:: Exercise requirements ::
Among the entries below, take the line with "12. Last mixer: does" and the line with "14. Arithmetic: each", and output them and every line between them exactly, with nothing else.

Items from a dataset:
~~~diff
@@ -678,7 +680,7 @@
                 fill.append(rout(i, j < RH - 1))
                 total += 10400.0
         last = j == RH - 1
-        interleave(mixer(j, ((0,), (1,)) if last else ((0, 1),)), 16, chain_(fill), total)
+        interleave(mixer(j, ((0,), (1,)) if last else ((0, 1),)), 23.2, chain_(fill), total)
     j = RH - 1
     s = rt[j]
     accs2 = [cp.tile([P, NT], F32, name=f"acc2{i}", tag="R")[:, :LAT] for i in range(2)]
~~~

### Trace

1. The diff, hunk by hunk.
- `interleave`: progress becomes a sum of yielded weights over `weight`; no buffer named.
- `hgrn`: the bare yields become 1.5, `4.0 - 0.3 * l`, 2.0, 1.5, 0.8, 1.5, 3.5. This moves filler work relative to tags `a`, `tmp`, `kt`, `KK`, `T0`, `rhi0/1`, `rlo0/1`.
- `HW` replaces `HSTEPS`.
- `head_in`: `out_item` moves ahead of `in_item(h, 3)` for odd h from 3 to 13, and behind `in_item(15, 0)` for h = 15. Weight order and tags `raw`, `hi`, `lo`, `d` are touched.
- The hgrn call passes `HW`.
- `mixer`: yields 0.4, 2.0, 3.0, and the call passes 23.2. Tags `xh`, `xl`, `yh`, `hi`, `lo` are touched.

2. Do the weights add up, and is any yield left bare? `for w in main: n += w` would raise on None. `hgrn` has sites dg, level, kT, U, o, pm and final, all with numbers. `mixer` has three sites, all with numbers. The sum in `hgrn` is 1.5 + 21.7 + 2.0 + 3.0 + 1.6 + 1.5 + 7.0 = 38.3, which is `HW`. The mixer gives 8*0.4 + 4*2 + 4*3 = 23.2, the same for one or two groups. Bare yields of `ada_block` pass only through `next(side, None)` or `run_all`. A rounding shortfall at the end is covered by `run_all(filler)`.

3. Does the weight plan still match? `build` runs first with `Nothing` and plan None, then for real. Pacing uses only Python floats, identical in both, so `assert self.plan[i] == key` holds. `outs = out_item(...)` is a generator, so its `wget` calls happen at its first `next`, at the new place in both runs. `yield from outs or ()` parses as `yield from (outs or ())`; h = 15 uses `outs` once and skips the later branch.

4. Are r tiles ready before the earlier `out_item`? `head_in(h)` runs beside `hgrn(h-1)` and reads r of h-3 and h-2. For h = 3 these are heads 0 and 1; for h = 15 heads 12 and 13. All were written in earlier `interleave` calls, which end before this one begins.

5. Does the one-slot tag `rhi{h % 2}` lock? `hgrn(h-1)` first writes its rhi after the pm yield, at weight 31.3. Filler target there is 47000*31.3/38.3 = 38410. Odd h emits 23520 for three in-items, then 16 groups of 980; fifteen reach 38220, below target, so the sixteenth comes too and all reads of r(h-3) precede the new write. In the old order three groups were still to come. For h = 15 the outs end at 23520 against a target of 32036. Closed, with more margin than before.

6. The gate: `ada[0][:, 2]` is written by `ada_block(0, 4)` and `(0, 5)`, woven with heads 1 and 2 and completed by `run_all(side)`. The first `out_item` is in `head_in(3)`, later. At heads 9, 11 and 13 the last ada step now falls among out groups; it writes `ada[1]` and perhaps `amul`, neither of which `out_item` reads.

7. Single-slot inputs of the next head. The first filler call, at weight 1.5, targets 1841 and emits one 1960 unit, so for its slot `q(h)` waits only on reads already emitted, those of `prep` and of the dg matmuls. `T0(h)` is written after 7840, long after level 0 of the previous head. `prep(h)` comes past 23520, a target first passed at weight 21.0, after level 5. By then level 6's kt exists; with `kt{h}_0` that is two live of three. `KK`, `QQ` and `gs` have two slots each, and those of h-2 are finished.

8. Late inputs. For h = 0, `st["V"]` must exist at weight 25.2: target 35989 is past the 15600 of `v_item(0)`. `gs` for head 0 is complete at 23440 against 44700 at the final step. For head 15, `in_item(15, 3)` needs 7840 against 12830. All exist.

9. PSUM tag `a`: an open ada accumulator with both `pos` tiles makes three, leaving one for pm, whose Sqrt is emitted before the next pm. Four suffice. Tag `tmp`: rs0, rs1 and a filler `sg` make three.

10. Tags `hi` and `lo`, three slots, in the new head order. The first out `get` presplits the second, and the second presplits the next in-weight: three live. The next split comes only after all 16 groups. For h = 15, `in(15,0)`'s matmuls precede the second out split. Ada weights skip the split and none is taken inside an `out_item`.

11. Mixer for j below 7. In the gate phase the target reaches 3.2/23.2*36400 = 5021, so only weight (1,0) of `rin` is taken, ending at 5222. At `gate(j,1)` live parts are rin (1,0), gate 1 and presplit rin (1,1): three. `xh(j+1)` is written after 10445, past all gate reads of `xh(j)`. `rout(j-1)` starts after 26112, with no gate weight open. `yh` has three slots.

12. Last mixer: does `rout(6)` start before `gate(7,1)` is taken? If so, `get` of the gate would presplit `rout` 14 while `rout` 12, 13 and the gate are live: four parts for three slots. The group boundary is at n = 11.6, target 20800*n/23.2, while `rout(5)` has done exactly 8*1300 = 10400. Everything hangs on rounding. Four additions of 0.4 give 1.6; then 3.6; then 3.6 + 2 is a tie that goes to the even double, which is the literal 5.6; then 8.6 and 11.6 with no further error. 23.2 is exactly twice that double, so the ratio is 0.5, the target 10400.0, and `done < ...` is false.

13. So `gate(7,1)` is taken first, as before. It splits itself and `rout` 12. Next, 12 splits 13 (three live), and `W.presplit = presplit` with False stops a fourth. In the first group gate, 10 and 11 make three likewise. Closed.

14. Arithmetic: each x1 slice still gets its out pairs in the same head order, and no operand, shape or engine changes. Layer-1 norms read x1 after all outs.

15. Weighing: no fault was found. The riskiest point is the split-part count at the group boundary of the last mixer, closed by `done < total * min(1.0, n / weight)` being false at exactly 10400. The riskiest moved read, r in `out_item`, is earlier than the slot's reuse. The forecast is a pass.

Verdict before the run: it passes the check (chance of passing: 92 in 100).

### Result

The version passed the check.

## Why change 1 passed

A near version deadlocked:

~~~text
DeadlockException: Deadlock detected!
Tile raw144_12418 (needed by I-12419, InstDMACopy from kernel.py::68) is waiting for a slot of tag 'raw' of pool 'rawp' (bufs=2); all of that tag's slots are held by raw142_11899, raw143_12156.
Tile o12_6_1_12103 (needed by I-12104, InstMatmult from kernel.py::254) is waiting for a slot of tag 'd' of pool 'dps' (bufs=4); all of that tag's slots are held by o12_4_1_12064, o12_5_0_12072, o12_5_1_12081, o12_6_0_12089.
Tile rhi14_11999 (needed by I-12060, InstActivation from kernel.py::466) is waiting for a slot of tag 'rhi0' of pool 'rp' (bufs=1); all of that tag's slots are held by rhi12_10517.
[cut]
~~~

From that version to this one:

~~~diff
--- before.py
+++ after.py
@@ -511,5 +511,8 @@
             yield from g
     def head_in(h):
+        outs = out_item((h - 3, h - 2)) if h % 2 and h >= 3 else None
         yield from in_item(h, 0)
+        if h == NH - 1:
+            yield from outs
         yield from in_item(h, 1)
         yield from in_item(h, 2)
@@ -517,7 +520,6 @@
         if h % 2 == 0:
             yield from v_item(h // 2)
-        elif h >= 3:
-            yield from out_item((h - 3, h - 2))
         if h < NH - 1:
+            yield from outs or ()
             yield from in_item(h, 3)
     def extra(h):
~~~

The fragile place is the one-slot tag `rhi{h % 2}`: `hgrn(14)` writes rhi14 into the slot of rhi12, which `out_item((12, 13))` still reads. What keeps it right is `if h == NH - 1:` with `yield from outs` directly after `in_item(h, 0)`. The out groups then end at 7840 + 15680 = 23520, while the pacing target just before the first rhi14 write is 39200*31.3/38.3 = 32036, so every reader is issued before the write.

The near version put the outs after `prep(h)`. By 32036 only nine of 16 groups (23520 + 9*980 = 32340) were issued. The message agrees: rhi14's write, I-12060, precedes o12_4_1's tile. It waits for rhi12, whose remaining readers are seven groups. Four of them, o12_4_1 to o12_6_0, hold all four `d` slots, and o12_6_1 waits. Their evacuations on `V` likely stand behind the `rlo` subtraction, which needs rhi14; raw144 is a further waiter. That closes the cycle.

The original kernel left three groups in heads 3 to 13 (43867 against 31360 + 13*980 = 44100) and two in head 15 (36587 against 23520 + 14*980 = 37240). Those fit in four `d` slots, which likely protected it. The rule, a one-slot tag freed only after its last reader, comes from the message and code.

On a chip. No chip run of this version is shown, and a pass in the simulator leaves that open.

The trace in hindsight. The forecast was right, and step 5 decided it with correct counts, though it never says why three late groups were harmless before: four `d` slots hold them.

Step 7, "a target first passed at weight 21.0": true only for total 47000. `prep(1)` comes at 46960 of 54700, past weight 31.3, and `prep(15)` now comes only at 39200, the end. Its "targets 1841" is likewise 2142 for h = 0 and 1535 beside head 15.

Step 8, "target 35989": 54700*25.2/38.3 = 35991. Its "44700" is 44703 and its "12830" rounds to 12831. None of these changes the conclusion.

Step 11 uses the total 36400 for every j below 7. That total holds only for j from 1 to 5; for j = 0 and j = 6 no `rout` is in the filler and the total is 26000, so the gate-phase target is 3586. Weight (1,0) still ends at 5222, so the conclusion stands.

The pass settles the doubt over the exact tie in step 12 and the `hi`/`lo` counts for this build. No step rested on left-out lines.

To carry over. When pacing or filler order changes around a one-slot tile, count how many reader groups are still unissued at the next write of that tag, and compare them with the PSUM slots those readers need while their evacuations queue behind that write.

:: Answer for the task ::
12. Last mixer: does `rout(6)` start before `gate(7,1)` is taken? If so, `get` of the gate would presplit `rout` 14 while `rout` 12, 13 and the gate are live: four parts for three slots. The group boundary is at n = 11.6, target 20800*n/23.2, while `rout(5)` has done exactly 8*1300 = 10400. Everything hangs on rounding. Four additions of 0.4 give 1.6; then 3.6; then 3.6 + 2 is a tie that goes to the even double, which is the literal 5.6; then 8.6 and 11.6 with no further error. 23.2 is exactly twice that double, so the ratio is 0.5, the target 10400.0, and `done < ...` is false.

13. So `gate(7,1)` is taken first, as before. It splits itself and `rout` 12. Next, 12 splits 13 (three live), and `W.presplit = presplit` with False stops a fourth. In the first group gate, 10 and 11 make three likewise. Closed.

14. Arithmetic: each x1 slice still gets its out pairs in the same head order, and no operand, shape or engine changes. Layer-1 norms read x1 after all outs.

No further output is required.